• Assigned task:
Look through the material below and return every line that contains "raised".

# # # # #

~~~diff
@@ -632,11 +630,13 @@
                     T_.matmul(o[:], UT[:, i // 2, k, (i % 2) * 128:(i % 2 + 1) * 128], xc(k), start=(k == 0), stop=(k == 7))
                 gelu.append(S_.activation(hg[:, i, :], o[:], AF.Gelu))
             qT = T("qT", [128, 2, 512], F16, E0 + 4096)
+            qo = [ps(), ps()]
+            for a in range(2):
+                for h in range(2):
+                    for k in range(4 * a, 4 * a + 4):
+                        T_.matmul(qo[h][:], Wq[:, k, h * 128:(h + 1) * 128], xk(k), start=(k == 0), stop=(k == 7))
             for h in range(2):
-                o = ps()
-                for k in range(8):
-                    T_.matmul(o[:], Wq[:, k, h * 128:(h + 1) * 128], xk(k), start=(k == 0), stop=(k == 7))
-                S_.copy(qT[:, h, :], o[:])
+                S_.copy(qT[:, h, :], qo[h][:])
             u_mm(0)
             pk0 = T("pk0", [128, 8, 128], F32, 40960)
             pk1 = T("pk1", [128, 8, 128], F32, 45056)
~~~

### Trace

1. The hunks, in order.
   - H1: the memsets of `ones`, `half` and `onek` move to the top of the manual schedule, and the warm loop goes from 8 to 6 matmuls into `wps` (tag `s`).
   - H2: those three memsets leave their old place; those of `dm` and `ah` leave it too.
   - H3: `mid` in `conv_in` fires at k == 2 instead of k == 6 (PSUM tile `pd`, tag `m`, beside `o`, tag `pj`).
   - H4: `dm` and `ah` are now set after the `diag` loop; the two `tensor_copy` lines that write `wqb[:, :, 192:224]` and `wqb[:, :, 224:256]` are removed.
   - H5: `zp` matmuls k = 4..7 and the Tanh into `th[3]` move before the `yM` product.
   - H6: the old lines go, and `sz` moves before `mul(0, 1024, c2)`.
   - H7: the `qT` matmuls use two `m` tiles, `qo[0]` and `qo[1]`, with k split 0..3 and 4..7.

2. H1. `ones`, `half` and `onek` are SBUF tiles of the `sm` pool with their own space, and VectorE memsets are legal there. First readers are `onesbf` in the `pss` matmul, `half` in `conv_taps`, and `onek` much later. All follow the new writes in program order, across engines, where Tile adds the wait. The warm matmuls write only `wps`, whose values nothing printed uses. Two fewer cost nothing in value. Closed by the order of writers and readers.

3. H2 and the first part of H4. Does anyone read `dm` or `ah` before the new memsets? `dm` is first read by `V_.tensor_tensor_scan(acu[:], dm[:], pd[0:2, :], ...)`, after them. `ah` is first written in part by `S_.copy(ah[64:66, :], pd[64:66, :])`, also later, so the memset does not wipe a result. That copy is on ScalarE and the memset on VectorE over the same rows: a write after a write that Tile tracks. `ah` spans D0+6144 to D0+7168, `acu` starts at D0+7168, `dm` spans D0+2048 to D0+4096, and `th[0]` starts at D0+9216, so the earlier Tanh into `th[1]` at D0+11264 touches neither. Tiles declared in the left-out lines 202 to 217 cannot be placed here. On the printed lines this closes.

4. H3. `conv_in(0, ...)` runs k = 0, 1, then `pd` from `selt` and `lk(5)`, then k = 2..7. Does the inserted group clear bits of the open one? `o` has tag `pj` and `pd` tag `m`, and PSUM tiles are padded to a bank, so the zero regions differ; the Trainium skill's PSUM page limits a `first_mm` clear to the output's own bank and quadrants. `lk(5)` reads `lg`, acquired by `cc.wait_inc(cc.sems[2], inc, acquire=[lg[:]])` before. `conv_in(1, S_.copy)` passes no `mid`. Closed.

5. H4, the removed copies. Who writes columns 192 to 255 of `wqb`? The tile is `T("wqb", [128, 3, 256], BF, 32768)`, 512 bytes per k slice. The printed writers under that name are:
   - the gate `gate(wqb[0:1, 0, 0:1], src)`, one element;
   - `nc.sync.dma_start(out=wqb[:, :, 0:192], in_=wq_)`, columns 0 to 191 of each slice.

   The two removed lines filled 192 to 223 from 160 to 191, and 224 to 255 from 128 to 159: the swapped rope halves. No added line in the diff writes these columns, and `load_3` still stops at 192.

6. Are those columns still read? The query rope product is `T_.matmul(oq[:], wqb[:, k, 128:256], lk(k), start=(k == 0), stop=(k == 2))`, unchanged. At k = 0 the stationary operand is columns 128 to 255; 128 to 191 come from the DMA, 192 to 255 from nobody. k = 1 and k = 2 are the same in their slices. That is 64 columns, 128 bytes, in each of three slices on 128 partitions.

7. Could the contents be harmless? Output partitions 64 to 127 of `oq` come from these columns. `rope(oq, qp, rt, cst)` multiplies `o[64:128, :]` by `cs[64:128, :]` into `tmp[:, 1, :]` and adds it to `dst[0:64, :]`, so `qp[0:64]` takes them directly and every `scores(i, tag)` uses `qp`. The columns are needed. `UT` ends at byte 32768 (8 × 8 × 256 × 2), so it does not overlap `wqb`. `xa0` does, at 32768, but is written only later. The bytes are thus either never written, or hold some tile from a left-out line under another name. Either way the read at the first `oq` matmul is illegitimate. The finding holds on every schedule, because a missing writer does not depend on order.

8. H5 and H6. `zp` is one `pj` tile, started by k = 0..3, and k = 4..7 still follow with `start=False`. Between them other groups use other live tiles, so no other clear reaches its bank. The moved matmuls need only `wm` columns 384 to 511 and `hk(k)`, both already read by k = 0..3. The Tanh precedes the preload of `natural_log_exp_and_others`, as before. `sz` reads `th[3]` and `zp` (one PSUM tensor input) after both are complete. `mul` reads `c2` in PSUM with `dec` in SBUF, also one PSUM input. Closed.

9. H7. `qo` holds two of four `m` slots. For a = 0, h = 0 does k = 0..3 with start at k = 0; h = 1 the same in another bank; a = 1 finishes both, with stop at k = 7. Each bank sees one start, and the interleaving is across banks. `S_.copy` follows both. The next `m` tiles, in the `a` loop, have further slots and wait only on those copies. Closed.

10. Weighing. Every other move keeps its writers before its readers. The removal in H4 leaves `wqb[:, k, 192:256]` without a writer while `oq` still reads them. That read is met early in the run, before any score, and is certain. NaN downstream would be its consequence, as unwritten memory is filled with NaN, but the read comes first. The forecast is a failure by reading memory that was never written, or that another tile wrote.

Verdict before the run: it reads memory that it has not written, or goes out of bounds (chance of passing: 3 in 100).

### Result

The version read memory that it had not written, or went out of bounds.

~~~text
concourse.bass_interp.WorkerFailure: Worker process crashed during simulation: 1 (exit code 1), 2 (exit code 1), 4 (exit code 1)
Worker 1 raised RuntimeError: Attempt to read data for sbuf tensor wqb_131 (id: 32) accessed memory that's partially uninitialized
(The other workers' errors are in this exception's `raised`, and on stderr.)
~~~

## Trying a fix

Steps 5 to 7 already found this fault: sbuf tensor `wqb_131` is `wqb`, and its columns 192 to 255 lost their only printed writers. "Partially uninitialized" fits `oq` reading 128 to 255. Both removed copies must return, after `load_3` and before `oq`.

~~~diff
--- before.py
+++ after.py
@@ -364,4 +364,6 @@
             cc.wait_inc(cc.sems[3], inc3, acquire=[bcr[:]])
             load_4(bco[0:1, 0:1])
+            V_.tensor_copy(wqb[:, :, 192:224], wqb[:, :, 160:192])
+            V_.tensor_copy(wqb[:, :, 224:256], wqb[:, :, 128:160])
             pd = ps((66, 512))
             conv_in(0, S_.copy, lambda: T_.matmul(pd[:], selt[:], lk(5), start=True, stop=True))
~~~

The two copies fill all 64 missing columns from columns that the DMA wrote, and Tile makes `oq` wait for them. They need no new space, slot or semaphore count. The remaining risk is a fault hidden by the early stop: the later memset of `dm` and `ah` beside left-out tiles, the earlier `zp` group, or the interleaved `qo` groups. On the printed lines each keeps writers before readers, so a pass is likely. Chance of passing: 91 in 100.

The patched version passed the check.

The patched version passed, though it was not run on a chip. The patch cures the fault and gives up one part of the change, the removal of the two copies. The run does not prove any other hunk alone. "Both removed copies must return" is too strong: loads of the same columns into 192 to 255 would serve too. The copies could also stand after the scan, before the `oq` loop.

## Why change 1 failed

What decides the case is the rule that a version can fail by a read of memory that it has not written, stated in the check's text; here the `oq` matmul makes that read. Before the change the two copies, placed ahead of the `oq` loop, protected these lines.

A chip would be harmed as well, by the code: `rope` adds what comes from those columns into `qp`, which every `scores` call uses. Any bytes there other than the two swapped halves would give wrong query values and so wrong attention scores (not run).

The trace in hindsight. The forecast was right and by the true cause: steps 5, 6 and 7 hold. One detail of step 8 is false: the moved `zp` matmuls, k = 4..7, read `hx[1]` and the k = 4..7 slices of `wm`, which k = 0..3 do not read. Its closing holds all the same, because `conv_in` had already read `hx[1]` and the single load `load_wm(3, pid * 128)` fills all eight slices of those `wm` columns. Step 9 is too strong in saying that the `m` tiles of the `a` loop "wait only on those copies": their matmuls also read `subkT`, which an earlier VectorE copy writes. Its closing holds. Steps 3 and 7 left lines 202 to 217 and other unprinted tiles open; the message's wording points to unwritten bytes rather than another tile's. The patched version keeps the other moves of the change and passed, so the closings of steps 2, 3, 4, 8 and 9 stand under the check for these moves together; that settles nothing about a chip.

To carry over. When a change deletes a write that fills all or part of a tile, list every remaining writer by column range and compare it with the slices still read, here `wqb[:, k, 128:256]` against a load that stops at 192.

# # # # #

• Solution to this exercise:
Worker 1 raised RuntimeError: Attempt to read data for sbuf tensor wqb_131 (id: 32) accessed memory that's partially uninitialized
(The other workers' errors are in this exception's `raised`, and on stderr.)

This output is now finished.